Records shown START

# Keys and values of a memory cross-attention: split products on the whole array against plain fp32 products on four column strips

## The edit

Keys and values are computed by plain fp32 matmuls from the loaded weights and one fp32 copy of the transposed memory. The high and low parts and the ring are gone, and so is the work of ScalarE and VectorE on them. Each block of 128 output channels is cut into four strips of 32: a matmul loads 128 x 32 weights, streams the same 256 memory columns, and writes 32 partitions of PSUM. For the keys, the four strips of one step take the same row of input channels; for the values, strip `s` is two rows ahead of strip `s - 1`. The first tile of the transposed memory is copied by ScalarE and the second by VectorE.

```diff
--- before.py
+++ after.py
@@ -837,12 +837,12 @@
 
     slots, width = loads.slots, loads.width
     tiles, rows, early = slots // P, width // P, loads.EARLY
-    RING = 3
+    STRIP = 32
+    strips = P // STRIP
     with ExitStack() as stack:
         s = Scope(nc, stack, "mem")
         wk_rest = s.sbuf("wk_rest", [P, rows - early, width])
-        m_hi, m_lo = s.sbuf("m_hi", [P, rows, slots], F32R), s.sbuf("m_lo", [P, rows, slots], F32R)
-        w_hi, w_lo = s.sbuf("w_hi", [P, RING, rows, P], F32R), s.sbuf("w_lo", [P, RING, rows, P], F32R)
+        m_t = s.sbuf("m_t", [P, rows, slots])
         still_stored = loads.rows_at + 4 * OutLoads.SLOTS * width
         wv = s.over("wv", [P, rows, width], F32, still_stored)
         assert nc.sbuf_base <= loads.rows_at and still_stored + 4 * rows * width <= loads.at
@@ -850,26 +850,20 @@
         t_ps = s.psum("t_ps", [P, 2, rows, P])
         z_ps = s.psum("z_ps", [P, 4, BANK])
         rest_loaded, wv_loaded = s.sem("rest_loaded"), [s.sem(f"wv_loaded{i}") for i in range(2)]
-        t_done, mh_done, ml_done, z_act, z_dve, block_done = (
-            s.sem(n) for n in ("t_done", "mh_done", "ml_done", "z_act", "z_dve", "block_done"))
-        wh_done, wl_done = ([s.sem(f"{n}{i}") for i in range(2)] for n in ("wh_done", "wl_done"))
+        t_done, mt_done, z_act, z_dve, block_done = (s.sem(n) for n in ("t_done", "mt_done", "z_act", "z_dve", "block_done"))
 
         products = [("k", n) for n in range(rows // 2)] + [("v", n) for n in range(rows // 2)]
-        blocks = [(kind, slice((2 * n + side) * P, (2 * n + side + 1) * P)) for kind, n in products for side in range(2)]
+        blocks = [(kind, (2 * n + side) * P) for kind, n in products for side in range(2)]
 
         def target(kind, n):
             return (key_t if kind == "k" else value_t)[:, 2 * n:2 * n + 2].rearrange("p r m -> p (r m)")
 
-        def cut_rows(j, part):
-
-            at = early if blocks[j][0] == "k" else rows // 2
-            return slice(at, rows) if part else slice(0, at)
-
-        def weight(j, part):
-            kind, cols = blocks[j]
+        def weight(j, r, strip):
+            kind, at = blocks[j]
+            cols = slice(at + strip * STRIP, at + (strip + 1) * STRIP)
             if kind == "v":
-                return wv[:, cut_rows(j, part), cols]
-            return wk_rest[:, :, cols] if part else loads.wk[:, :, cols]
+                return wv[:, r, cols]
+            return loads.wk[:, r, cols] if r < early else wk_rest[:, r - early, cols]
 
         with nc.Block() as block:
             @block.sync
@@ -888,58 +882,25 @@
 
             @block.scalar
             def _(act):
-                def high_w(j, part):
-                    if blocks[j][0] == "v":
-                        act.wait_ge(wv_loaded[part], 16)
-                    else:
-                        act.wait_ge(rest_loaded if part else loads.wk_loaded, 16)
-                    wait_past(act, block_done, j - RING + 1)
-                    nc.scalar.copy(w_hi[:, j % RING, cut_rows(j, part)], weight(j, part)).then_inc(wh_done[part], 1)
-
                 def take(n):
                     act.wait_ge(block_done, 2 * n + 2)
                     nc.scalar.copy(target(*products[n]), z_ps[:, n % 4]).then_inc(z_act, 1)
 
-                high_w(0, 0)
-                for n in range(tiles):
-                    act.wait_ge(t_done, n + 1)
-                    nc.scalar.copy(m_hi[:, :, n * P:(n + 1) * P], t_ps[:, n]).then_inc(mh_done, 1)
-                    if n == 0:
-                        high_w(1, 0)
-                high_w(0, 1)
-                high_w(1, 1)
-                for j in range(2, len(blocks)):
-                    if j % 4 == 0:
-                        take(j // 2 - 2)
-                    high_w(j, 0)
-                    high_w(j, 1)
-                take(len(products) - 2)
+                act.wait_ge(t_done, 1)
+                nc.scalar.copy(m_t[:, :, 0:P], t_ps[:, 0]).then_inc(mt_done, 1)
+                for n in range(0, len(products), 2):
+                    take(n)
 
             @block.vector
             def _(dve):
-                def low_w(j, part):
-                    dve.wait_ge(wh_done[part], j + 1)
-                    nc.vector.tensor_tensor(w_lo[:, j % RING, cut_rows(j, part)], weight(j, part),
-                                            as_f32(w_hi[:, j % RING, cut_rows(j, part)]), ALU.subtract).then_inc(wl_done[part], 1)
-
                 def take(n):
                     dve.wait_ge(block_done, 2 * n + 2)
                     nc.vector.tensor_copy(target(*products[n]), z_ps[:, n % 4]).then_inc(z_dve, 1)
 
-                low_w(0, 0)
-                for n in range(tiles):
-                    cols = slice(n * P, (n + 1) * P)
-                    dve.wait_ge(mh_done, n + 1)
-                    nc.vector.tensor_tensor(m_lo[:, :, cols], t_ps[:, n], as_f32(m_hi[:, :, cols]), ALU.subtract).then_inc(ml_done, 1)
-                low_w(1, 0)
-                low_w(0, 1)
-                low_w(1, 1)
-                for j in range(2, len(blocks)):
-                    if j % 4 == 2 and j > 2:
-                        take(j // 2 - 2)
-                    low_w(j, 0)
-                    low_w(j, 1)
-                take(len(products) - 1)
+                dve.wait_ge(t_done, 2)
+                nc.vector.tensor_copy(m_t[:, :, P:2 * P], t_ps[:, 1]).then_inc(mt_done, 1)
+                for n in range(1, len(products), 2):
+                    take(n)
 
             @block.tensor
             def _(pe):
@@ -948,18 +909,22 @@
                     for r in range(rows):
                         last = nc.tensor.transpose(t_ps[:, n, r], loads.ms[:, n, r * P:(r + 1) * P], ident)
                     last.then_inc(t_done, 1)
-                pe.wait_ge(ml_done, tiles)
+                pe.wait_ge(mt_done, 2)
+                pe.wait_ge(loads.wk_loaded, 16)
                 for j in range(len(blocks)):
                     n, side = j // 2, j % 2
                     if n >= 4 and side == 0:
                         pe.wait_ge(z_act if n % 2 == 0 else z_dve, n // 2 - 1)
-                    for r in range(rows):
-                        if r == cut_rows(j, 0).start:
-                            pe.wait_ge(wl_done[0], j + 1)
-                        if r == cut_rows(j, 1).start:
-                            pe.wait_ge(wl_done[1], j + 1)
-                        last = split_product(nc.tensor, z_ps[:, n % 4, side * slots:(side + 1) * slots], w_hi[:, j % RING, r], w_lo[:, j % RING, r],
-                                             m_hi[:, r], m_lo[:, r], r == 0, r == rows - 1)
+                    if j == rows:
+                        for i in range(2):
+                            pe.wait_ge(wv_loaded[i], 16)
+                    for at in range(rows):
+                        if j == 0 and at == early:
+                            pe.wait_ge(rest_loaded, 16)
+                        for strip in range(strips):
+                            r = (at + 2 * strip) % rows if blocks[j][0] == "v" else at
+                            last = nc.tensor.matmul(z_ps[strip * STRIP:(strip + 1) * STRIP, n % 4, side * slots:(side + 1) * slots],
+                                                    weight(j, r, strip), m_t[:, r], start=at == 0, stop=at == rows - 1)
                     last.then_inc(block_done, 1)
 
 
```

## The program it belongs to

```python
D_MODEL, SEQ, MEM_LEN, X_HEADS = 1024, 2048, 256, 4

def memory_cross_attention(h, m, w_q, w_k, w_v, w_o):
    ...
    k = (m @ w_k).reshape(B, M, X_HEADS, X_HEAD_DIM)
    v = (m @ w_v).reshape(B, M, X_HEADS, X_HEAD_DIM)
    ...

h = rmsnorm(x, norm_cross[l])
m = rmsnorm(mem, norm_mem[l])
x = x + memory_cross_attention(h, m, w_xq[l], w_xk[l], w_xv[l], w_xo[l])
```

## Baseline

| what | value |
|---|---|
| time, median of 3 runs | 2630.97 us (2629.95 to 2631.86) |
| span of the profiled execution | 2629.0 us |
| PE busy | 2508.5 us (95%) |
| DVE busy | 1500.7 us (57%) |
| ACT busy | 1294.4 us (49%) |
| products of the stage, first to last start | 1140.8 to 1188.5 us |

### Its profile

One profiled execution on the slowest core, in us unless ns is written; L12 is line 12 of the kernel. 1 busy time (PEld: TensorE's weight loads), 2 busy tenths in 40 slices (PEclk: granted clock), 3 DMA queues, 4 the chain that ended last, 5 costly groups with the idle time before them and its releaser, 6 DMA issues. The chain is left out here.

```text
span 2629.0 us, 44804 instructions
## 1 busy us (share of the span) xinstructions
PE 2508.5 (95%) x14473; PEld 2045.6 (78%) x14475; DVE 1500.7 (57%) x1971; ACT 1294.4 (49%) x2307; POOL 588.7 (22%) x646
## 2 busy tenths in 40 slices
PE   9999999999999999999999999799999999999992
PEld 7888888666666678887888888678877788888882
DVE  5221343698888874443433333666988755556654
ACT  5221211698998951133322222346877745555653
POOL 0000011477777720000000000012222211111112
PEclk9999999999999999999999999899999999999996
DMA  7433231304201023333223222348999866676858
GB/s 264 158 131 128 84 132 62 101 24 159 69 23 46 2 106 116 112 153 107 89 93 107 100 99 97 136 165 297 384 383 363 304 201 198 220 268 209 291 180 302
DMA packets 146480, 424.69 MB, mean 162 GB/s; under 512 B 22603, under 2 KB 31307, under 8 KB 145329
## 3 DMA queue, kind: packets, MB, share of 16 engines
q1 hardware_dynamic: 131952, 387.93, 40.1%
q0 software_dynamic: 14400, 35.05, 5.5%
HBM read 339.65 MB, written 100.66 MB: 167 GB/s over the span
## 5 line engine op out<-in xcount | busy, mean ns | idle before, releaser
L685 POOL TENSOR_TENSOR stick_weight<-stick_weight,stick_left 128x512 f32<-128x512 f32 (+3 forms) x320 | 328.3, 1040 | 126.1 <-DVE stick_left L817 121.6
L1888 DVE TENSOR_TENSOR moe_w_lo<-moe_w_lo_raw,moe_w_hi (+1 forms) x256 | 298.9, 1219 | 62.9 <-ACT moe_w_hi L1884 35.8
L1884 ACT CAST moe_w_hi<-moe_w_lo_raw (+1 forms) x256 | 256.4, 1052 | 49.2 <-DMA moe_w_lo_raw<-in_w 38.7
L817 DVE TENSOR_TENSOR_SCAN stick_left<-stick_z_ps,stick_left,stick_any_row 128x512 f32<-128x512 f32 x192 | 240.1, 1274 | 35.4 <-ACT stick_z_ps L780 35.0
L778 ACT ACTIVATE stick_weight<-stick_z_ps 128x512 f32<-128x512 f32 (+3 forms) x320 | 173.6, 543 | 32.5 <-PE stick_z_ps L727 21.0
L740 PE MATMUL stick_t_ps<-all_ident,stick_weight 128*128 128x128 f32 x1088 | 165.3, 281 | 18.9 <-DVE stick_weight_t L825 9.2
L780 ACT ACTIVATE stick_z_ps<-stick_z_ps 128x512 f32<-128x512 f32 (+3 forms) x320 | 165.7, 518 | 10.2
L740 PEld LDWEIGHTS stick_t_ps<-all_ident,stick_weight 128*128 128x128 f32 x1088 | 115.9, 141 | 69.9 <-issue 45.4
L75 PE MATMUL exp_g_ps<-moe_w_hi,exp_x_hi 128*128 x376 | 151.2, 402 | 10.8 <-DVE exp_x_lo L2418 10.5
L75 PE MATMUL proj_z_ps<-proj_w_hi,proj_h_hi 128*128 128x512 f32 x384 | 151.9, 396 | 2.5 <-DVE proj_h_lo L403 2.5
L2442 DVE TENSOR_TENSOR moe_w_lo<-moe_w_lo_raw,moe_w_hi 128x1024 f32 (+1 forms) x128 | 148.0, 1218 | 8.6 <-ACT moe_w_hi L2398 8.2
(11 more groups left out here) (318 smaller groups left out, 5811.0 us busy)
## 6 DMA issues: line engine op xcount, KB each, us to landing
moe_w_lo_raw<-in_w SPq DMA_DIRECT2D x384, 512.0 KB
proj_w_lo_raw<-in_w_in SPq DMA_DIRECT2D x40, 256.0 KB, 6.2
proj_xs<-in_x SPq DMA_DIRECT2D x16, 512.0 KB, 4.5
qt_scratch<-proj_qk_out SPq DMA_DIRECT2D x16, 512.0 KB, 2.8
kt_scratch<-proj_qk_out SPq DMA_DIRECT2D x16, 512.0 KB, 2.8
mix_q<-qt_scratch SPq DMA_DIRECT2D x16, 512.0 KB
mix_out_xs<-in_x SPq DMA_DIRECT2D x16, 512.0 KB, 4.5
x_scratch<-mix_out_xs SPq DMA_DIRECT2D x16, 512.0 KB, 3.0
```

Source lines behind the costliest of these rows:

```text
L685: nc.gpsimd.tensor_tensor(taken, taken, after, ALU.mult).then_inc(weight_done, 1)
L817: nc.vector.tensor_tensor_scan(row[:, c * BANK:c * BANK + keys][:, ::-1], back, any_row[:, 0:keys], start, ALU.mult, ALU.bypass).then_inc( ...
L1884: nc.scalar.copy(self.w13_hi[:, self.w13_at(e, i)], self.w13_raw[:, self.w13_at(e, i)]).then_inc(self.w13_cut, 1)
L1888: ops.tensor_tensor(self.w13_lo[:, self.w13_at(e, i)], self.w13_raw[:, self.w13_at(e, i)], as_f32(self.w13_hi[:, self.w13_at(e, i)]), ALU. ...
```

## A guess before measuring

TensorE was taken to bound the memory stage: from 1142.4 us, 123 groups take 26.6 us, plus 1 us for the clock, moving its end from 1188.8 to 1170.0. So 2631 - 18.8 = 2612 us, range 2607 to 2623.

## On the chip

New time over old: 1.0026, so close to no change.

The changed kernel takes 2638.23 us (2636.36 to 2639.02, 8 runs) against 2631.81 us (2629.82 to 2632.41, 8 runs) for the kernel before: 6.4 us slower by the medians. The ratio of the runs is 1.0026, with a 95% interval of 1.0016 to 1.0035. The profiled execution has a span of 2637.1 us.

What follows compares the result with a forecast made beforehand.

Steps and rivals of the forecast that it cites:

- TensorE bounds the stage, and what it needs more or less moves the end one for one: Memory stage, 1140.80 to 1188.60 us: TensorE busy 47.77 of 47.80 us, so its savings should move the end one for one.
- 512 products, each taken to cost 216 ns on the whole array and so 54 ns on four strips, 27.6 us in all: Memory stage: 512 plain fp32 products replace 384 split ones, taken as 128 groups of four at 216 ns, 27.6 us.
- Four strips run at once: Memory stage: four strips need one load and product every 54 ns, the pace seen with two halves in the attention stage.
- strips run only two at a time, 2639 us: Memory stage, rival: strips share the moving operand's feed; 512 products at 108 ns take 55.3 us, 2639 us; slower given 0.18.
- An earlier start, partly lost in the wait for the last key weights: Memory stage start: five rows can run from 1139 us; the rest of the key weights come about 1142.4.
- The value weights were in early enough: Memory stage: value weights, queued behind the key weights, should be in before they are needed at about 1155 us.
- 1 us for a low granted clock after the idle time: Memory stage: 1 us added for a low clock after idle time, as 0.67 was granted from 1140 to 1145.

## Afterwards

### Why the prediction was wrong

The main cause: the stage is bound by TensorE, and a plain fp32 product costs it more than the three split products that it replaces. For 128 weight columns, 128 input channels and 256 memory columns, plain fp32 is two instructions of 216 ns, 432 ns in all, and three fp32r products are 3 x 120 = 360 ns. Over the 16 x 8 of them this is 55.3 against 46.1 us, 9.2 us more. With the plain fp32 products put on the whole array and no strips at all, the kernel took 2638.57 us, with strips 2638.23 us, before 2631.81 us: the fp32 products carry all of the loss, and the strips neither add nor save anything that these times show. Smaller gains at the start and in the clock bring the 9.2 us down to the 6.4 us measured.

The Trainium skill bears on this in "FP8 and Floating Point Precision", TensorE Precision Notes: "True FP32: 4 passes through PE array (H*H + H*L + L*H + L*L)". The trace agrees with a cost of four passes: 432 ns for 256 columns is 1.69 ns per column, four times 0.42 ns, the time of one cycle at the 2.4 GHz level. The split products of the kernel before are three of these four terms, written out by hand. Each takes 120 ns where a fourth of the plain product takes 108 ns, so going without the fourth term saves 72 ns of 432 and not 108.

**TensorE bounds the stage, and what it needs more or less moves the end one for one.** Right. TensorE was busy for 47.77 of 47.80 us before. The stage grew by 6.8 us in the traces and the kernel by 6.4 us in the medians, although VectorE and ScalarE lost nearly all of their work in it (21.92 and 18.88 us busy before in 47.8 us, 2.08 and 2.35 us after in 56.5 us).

Records shown END

What you need to do: Output exactly one stretch of the listing: from the line containing "The changed kernel" through the line containing "Steps and rivals", both end lines included.

Worked solution:
The changed kernel takes 2638.23 us (2636.36 to 2639.02, 8 runs) against 2631.81 us (2629.82 to 2632.41, 8 runs) for the kernel before: 6.4 us slower by the medians. The ratio of the runs is 1.0026, with a 95% interval of 1.0016 to 1.0035. The profiled execution has a span of 2637.1 us.

What follows compares the result with a forecast made beforehand.

Steps and rivals of the forecast that it cites:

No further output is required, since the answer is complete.